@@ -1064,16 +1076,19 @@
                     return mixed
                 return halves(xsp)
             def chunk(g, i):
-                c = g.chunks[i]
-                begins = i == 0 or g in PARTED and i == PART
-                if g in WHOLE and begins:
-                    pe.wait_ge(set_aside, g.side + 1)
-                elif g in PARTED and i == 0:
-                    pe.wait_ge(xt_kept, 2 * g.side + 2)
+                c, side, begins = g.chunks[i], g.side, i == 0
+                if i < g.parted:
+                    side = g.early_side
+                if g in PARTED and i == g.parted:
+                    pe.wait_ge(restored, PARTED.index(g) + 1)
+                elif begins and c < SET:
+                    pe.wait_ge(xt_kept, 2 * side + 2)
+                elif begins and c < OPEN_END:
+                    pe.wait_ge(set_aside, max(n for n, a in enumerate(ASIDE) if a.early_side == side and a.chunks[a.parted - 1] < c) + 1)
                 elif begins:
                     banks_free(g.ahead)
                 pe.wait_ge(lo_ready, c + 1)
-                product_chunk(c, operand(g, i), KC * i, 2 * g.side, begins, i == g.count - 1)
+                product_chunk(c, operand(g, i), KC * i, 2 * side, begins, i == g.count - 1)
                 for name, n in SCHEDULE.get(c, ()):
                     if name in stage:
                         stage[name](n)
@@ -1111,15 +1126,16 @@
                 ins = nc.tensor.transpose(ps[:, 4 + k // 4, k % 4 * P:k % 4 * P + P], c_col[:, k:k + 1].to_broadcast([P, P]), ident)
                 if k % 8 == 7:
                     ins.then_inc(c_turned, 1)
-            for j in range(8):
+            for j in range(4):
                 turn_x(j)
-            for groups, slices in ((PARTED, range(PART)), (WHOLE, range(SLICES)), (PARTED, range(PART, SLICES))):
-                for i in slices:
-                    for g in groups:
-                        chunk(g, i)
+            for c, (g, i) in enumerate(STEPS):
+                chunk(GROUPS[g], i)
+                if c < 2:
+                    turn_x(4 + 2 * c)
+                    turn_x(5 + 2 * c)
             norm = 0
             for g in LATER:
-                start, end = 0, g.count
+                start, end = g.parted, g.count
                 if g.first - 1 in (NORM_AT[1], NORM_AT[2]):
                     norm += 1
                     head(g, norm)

• • •

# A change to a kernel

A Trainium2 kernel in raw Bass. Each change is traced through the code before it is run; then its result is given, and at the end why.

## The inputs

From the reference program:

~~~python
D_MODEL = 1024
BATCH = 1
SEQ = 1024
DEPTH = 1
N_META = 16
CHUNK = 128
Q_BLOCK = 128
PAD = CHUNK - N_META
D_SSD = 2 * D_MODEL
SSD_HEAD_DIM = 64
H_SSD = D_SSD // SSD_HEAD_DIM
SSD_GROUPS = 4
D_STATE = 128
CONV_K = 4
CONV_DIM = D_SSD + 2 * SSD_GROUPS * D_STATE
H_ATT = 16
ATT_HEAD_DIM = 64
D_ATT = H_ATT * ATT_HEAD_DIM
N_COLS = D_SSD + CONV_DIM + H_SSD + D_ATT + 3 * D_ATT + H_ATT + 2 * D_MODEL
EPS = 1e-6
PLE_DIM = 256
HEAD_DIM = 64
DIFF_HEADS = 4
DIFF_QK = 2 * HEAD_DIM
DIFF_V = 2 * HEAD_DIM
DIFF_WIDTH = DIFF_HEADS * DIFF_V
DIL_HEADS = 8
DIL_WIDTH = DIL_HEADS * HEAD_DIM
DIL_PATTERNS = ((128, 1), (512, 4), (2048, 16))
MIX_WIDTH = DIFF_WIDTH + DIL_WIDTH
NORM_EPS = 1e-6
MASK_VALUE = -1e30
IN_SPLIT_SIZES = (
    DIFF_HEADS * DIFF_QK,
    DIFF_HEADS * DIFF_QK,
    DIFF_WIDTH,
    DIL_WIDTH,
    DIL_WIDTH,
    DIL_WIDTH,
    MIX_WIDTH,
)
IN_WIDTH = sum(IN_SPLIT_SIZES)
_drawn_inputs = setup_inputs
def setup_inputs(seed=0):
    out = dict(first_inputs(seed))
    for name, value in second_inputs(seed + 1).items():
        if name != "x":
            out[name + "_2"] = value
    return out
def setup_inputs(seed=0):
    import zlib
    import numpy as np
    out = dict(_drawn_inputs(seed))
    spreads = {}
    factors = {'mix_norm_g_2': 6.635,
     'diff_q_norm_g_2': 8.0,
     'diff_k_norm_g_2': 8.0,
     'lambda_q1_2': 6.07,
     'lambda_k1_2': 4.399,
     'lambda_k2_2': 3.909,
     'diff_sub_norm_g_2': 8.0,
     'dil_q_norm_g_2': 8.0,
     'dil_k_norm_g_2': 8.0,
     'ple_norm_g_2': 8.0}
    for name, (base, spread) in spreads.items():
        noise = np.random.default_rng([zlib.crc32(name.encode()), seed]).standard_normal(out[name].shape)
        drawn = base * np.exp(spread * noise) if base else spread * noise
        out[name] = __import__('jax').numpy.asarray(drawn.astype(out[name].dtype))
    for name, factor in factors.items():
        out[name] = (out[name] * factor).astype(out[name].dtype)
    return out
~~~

• • •

* _WHAT IS NEEDED_
A copy of each line in the data above that holds the string "operand" is needed.

* _RESPONSE TO THE EXERCISE_
-                product_chunk(c, operand(g, i), KC * i, 2 * g.side, begins, i == g.count - 1)
+                product_chunk(c, operand(g, i), KC * i, 2 * side, begins, i == g.count - 1)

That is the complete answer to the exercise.